Data items:
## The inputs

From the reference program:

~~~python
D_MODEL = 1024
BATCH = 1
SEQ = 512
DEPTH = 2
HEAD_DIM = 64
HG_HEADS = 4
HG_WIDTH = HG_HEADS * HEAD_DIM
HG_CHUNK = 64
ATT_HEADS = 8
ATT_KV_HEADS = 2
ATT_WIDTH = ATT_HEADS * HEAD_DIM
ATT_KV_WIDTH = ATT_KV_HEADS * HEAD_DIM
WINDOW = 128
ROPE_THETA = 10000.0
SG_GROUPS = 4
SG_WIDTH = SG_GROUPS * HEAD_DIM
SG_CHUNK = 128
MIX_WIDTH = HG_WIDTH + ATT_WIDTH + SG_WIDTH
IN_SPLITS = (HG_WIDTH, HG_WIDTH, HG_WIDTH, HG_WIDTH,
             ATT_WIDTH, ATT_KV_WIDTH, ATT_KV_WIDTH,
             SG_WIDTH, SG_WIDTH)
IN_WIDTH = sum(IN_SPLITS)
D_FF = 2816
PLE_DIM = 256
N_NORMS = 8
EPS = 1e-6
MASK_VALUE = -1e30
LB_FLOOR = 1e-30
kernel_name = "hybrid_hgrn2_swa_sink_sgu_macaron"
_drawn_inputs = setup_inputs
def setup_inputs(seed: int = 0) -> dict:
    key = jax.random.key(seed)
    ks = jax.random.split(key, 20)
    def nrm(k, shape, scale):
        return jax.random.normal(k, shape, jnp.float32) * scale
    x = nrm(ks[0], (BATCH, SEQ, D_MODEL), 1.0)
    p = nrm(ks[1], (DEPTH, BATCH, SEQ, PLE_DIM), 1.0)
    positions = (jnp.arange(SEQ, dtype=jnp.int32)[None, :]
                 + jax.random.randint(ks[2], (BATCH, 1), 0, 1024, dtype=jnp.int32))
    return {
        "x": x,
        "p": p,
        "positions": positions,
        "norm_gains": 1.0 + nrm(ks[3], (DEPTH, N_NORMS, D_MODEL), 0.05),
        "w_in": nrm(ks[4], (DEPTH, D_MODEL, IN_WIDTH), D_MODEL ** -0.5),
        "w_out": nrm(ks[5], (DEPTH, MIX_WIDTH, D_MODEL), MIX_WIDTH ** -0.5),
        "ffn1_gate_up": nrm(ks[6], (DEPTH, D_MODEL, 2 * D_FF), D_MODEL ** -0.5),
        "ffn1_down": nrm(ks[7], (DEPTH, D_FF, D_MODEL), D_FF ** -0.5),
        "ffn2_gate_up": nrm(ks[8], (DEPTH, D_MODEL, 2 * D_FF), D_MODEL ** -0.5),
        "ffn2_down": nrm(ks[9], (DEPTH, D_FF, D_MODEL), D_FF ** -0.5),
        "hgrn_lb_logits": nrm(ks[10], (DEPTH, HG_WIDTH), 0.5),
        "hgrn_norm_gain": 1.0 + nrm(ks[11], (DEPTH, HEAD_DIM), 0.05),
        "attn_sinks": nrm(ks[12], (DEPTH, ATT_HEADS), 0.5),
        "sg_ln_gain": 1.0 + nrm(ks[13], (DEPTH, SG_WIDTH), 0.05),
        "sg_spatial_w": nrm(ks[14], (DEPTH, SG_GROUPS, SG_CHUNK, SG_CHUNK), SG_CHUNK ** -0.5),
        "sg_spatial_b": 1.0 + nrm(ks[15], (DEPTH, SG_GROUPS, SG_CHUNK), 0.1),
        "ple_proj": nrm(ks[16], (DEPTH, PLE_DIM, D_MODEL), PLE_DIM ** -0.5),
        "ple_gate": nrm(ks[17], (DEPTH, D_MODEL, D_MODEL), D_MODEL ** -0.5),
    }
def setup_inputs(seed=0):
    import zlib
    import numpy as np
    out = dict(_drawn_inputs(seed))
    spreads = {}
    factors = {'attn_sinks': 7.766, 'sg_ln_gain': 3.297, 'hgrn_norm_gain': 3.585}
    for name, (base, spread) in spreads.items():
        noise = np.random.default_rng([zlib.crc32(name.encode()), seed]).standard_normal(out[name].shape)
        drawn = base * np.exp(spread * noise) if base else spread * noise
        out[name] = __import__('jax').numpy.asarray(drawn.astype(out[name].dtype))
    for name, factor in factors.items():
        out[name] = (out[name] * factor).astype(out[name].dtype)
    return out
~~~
--
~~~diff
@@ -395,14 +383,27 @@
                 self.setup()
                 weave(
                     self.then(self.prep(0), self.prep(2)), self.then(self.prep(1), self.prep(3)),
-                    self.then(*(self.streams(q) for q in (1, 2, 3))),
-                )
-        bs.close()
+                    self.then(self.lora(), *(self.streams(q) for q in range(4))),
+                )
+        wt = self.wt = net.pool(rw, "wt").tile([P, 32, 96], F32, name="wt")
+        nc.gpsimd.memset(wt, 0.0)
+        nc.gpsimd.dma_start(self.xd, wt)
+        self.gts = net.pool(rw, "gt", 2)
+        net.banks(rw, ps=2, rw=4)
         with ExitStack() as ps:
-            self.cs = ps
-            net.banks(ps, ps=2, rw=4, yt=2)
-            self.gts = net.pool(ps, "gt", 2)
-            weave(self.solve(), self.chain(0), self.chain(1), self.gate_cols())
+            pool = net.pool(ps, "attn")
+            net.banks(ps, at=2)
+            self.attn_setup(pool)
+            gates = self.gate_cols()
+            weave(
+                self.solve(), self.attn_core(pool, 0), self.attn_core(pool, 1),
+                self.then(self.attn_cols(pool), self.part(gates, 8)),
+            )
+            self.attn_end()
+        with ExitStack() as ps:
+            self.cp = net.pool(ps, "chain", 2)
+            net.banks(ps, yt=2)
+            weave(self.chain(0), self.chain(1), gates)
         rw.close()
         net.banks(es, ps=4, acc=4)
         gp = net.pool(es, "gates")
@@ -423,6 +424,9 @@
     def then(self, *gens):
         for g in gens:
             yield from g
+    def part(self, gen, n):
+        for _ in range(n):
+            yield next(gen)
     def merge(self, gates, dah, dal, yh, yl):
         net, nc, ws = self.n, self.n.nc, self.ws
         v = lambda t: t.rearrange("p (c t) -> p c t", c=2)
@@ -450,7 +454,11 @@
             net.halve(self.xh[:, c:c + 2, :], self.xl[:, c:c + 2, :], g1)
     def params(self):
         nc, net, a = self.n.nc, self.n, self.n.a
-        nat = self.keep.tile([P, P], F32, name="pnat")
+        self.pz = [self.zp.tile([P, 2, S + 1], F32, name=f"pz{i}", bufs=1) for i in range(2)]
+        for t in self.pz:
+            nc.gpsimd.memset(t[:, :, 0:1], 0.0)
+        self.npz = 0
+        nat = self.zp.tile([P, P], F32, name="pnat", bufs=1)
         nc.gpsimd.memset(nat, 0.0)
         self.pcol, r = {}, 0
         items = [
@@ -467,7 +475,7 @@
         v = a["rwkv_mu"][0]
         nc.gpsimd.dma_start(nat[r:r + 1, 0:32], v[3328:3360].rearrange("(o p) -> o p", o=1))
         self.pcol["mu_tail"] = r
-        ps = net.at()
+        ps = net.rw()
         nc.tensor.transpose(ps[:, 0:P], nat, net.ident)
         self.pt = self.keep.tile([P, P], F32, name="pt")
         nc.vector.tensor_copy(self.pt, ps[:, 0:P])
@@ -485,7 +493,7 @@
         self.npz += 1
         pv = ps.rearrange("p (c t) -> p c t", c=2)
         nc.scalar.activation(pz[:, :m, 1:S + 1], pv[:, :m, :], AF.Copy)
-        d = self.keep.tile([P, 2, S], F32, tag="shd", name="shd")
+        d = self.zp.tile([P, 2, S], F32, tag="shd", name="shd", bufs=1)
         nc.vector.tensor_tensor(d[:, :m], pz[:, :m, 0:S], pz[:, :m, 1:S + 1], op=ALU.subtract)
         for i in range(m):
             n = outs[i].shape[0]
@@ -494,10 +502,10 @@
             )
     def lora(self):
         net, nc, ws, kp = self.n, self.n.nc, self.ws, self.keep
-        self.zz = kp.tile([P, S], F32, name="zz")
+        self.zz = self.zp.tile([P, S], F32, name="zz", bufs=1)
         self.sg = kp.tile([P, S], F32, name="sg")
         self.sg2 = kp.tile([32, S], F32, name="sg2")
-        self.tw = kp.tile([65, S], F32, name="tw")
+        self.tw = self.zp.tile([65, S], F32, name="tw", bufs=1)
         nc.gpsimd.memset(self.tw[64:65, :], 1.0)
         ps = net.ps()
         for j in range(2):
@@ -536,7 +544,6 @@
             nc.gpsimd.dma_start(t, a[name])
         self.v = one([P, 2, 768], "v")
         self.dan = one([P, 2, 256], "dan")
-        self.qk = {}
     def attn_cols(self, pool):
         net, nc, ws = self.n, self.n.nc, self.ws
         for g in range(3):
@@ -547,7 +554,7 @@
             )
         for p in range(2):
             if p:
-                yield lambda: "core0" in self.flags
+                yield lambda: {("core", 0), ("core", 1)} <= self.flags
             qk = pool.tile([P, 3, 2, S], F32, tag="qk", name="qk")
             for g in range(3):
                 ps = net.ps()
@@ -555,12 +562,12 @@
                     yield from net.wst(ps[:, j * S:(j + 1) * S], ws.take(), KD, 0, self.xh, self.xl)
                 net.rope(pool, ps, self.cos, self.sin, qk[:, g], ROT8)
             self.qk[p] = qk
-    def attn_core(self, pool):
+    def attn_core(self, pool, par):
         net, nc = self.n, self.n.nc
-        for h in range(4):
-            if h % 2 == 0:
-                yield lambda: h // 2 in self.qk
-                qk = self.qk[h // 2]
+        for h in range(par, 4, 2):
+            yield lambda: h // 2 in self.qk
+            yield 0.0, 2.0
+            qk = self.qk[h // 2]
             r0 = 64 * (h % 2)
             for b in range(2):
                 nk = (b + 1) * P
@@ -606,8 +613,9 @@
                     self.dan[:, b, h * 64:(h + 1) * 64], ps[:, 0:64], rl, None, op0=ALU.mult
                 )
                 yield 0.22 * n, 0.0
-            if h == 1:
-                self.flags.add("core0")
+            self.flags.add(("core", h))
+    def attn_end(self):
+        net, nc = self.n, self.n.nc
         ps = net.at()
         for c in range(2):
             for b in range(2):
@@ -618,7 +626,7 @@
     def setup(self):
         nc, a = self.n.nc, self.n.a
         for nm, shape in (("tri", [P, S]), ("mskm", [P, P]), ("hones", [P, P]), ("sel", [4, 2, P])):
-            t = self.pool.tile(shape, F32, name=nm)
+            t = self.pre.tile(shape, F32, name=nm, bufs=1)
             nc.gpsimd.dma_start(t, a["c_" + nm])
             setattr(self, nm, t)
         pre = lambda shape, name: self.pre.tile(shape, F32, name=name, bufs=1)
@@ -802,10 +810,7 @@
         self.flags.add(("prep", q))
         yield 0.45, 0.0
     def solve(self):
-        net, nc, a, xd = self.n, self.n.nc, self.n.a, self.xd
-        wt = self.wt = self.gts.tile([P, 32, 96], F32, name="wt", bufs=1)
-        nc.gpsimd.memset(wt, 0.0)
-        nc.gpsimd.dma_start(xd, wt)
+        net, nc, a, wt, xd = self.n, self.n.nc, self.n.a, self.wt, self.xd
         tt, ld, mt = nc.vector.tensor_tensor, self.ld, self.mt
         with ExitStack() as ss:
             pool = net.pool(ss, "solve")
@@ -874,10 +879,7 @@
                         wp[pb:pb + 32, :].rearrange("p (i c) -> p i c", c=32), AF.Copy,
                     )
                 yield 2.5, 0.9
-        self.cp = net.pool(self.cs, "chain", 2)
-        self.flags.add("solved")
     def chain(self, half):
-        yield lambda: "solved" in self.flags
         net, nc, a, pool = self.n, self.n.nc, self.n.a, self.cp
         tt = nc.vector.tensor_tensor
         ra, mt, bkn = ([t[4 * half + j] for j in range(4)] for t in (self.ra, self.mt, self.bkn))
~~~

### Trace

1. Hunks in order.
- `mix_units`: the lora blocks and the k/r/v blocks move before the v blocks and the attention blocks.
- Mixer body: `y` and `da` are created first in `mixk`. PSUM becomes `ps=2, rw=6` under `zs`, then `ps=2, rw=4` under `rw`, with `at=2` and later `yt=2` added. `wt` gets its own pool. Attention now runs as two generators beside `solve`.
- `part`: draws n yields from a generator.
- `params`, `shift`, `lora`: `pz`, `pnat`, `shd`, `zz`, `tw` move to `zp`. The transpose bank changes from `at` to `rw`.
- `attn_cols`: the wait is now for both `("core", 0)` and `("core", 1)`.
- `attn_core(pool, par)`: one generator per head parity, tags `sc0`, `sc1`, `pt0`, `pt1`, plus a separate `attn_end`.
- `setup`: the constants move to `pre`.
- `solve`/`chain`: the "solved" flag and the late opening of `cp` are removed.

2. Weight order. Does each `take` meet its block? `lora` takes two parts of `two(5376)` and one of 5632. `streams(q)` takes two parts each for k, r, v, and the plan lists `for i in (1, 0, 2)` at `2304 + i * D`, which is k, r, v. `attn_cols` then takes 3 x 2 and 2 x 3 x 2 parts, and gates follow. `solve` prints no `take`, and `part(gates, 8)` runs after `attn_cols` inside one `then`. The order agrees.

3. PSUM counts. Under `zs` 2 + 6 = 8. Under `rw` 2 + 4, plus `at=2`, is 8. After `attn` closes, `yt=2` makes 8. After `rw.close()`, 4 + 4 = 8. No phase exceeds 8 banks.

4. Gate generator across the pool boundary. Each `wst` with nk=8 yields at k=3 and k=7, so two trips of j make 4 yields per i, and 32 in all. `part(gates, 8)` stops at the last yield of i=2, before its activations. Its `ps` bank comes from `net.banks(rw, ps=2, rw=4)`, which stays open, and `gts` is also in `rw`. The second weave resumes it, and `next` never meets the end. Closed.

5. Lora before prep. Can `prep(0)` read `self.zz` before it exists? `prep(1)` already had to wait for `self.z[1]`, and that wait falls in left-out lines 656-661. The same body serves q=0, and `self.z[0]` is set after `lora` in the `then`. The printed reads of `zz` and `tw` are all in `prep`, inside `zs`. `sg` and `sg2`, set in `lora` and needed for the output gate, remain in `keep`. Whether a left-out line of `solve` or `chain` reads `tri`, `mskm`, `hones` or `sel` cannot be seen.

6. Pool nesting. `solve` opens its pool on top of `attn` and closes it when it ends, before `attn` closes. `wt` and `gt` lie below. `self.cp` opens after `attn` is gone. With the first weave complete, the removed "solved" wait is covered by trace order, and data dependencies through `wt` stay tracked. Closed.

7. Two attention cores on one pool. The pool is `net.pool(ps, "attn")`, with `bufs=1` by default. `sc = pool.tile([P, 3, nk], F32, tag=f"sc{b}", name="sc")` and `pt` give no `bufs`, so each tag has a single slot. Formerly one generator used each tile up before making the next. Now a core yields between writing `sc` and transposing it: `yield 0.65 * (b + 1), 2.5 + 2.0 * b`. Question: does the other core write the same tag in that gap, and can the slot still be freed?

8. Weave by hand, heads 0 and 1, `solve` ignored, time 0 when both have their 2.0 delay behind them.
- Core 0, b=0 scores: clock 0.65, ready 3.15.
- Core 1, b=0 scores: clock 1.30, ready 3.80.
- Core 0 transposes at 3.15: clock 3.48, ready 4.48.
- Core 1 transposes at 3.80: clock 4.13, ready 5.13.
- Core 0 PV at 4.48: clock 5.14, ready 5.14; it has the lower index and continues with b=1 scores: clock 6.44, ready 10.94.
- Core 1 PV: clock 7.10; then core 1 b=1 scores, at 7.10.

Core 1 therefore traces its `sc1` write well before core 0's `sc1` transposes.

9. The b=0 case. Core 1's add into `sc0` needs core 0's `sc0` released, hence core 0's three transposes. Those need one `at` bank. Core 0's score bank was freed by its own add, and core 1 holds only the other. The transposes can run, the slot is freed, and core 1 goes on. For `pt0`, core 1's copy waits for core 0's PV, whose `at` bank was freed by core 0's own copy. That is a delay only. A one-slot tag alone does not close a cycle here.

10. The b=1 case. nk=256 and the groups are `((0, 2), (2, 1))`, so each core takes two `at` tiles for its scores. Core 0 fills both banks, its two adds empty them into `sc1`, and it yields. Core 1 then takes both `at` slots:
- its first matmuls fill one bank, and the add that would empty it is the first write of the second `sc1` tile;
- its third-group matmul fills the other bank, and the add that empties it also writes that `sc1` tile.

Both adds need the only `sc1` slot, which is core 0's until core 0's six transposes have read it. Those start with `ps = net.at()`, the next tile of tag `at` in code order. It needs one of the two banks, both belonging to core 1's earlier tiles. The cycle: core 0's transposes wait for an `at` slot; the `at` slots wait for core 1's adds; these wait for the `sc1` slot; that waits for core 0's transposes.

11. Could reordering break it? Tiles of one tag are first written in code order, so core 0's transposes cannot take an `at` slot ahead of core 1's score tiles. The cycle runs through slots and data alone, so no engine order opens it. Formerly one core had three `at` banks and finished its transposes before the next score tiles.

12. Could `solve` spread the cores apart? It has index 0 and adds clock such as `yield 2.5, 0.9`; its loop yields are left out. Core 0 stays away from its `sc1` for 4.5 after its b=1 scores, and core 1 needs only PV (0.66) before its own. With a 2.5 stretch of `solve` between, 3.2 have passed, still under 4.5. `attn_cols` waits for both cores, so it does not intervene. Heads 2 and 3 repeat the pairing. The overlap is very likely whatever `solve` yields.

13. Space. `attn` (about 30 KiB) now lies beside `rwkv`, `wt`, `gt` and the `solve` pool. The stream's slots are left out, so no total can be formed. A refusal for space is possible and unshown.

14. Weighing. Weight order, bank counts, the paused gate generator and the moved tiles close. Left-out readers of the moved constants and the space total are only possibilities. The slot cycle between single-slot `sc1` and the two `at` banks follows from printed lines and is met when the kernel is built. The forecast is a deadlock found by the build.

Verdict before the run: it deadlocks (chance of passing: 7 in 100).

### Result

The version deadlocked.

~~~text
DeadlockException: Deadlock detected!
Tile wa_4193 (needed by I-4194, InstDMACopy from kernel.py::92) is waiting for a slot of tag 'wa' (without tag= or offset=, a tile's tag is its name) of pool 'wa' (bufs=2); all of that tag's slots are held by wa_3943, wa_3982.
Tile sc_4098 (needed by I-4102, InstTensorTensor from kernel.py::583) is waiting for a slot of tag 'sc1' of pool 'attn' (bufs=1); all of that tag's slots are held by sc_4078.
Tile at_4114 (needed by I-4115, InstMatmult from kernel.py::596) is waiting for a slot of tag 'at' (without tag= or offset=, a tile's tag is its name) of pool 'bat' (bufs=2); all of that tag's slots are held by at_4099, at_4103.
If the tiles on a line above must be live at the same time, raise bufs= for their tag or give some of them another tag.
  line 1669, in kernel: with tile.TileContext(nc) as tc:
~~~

> [PROBLEM]: Lines with "Closed" in them are what the answer must contain; copy each from the records above.

> [ANSWER SECTION]:
4. Gate generator across the pool boundary. Each `wst` with nk=8 yields at k=3 and k=7, so two trips of j make 4 yields per i, and 32 in all. `part(gates, 8)` stops at the last yield of i=2, before its activations. Its `ps` bank comes from `net.banks(rw, ps=2, rw=4)`, which stays open, and `gts` is also in `rw`. The second weave resumes it, and `next` never meets the end. Closed.
6. Pool nesting. `solve` opens its pool on top of `attn` and closes it when it ends, before `attn` closes. `wt` and `gt` lie below. `self.cp` opens after `attn` is gone. With the first weave complete, the removed "solved" wait is covered by trace order, and data dependencies through `wt` stay tracked. Closed.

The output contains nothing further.